__DATA FOR THIS TASK__:
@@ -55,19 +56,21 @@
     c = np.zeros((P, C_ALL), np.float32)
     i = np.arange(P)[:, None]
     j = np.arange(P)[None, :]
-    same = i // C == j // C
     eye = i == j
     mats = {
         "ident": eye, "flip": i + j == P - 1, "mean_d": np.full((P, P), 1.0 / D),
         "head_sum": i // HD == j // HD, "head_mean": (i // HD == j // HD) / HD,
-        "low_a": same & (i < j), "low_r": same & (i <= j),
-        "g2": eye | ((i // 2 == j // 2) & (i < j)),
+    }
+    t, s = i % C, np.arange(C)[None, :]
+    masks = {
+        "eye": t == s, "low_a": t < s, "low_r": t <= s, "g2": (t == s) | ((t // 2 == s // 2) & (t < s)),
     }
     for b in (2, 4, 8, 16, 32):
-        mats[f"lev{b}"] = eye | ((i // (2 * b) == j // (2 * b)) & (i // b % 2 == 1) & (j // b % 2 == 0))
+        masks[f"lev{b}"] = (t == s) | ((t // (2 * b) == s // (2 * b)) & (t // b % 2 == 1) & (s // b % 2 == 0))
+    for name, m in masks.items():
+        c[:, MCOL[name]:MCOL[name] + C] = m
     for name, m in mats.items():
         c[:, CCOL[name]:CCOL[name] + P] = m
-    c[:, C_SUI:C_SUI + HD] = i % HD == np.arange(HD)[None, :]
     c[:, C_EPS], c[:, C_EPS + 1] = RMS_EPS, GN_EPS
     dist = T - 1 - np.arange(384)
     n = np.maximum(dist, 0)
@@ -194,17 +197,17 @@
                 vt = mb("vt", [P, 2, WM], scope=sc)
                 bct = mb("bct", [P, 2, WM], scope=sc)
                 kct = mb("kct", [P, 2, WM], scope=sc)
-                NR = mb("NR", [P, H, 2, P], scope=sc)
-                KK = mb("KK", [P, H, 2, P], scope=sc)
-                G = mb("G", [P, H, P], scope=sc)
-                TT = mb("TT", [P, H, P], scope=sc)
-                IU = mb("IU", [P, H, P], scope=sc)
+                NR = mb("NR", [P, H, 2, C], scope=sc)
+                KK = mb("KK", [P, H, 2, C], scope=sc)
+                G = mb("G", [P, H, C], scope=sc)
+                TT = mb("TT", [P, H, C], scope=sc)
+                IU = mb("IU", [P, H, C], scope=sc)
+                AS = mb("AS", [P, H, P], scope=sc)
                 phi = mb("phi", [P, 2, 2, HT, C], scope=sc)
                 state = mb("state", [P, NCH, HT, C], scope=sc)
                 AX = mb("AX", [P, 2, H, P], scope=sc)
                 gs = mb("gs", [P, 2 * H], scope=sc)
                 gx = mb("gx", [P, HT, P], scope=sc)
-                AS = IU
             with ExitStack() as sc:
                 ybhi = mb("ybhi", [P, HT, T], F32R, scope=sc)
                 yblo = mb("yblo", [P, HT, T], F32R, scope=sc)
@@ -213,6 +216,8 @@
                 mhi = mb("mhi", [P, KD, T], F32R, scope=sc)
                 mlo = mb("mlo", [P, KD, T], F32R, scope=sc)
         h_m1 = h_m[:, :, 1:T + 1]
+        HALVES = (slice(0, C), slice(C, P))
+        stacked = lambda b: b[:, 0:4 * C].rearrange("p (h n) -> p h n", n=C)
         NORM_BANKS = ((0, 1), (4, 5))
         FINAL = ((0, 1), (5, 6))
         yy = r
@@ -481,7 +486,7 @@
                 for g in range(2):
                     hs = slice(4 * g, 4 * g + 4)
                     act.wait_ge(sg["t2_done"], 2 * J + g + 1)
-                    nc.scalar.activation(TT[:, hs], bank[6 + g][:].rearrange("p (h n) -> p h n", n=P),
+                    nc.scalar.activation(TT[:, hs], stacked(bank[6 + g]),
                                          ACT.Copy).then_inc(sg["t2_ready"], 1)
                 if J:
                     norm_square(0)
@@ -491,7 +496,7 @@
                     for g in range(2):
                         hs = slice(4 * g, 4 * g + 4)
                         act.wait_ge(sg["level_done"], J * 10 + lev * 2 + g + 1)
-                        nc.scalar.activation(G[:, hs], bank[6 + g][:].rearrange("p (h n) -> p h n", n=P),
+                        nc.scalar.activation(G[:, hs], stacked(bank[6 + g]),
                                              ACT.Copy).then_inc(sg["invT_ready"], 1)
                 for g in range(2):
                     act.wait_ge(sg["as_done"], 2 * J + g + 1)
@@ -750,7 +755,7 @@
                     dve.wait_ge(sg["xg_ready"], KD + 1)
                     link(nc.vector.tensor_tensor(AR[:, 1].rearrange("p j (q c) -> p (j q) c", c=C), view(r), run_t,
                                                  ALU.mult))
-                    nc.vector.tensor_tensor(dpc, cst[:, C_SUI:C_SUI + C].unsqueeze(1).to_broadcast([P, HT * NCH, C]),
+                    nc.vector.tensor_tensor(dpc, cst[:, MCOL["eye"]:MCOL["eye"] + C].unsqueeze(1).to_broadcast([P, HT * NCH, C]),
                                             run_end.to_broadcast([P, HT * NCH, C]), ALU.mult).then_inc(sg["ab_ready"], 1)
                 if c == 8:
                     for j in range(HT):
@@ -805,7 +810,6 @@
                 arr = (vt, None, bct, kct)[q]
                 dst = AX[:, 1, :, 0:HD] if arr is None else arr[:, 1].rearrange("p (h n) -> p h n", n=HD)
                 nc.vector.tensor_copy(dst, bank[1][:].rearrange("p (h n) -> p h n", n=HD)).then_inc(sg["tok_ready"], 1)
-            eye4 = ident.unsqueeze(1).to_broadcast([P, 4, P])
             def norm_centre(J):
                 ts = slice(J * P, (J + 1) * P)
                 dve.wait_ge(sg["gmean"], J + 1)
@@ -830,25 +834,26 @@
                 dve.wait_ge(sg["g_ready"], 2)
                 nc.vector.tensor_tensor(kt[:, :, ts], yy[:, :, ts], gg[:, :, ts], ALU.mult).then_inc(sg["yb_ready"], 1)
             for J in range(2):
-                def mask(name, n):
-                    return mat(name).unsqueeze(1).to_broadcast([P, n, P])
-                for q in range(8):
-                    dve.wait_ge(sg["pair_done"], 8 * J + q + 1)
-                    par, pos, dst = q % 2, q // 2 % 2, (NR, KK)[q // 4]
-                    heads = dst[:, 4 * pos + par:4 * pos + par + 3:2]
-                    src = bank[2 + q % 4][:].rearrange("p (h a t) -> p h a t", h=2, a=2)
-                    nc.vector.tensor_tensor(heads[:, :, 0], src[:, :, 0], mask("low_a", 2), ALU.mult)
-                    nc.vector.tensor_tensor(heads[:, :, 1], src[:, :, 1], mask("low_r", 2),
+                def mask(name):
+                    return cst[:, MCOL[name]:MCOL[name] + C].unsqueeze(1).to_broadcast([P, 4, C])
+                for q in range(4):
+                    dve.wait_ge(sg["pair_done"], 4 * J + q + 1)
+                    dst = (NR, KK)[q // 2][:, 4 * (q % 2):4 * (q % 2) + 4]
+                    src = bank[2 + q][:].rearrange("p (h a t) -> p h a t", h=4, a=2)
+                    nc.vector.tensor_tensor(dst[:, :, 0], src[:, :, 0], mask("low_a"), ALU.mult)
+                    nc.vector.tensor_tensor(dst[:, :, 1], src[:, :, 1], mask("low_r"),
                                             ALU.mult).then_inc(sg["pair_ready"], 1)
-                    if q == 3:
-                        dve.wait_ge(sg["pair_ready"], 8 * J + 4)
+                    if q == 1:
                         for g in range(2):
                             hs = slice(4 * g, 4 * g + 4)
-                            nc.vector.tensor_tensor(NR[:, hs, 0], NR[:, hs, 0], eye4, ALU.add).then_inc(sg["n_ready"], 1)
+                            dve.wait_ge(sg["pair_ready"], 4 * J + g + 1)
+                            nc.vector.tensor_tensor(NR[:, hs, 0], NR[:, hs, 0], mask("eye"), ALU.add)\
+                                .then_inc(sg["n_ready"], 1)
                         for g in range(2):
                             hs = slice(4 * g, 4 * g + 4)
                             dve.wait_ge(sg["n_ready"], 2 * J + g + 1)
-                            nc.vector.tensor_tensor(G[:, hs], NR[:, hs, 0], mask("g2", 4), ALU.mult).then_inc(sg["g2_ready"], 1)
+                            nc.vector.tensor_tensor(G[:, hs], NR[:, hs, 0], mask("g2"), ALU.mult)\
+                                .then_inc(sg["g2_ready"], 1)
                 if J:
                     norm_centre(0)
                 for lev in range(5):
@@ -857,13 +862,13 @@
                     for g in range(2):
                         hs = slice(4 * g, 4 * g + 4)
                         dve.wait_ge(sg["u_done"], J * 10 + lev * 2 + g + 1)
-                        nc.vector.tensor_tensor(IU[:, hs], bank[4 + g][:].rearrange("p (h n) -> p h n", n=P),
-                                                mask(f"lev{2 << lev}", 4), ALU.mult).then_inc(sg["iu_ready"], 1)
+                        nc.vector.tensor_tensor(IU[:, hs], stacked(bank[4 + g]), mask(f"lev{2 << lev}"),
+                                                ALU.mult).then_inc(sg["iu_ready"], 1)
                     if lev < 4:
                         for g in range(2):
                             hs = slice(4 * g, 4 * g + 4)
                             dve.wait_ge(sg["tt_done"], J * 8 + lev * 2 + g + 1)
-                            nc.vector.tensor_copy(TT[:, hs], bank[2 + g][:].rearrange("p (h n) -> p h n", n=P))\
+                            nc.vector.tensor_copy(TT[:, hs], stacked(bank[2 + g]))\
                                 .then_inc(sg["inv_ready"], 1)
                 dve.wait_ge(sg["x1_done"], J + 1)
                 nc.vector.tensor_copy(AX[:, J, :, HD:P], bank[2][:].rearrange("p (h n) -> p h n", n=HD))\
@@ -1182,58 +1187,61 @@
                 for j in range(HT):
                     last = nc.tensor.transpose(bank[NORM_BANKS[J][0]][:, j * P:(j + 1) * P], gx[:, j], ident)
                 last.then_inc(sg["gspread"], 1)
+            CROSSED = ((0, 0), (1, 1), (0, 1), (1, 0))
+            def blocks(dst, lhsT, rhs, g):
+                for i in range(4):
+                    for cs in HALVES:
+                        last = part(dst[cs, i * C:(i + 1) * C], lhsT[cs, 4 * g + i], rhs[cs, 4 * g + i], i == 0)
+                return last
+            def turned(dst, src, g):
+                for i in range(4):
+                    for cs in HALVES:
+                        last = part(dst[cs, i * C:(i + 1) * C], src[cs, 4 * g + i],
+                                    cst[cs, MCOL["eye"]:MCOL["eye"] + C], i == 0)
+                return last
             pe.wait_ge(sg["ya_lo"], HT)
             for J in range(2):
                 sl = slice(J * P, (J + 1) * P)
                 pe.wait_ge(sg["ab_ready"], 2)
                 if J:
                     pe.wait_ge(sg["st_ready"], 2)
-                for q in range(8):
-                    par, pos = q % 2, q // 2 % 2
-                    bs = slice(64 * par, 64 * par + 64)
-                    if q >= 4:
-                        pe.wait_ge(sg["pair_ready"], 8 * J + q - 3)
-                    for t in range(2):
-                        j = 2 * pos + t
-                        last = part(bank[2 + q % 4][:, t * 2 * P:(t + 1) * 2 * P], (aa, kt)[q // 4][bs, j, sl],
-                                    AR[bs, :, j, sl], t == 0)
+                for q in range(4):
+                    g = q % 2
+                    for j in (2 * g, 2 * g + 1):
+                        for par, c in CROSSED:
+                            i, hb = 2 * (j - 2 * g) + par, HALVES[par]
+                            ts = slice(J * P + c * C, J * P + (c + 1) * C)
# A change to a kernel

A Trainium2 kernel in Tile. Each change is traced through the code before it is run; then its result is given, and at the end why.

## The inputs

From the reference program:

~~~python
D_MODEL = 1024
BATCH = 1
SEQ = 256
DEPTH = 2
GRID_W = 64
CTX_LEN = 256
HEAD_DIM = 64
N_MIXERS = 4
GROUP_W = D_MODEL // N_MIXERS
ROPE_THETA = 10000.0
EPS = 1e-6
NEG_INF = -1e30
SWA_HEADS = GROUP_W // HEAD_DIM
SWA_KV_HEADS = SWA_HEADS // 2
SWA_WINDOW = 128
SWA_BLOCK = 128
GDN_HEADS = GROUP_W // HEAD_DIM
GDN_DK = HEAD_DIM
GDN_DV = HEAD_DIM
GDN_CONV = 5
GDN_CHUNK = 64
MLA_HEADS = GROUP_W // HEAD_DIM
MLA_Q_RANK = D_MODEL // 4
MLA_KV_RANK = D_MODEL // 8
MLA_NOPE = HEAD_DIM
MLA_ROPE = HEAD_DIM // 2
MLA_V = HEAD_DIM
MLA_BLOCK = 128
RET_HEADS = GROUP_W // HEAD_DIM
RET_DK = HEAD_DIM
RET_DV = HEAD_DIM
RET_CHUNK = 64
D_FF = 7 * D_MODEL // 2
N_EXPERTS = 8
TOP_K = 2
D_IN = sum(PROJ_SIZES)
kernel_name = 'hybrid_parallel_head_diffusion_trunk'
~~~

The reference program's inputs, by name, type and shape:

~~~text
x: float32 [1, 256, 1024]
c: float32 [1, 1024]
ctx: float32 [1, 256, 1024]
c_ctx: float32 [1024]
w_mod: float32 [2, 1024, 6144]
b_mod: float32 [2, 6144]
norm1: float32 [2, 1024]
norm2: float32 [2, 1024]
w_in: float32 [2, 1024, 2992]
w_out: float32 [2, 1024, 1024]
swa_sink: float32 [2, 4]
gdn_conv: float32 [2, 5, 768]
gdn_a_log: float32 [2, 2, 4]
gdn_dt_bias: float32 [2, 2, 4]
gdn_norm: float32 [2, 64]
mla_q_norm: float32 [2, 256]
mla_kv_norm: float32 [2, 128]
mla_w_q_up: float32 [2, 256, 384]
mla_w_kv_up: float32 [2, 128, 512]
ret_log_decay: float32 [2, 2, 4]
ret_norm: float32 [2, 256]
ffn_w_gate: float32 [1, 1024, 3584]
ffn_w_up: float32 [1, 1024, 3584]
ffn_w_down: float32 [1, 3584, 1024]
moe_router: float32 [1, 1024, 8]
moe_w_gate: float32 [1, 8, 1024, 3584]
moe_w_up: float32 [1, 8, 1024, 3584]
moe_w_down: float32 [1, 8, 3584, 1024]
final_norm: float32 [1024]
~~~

__WORK TO BE COMPLETED__: Begin with the first line of the records and reproduce each line as is, ending with the line that holds "eye | ((i // (2".

__WRITTEN RESPONSE__:
@@ -55,19 +56,21 @@
     c = np.zeros((P, C_ALL), np.float32)
     i = np.arange(P)[:, None]
     j = np.arange(P)[None, :]
-    same = i // C == j // C
     eye = i == j
     mats = {
         "ident": eye, "flip": i + j == P - 1, "mean_d": np.full((P, P), 1.0 / D),
         "head_sum": i // HD == j // HD, "head_mean": (i // HD == j // HD) / HD,
-        "low_a": same & (i < j), "low_r": same & (i <= j),
-        "g2": eye | ((i // 2 == j // 2) & (i < j)),
+    }
+    t, s = i % C, np.arange(C)[None, :]
+    masks = {
+        "eye": t == s, "low_a": t < s, "low_r": t <= s, "g2": (t == s) | ((t // 2 == s // 2) & (t < s)),
     }
     for b in (2, 4, 8, 16, 32):
-        mats[f"lev{b}"] = eye | ((i // (2 * b) == j // (2 * b)) & (i // b % 2 == 1) & (j // b % 2 == 0))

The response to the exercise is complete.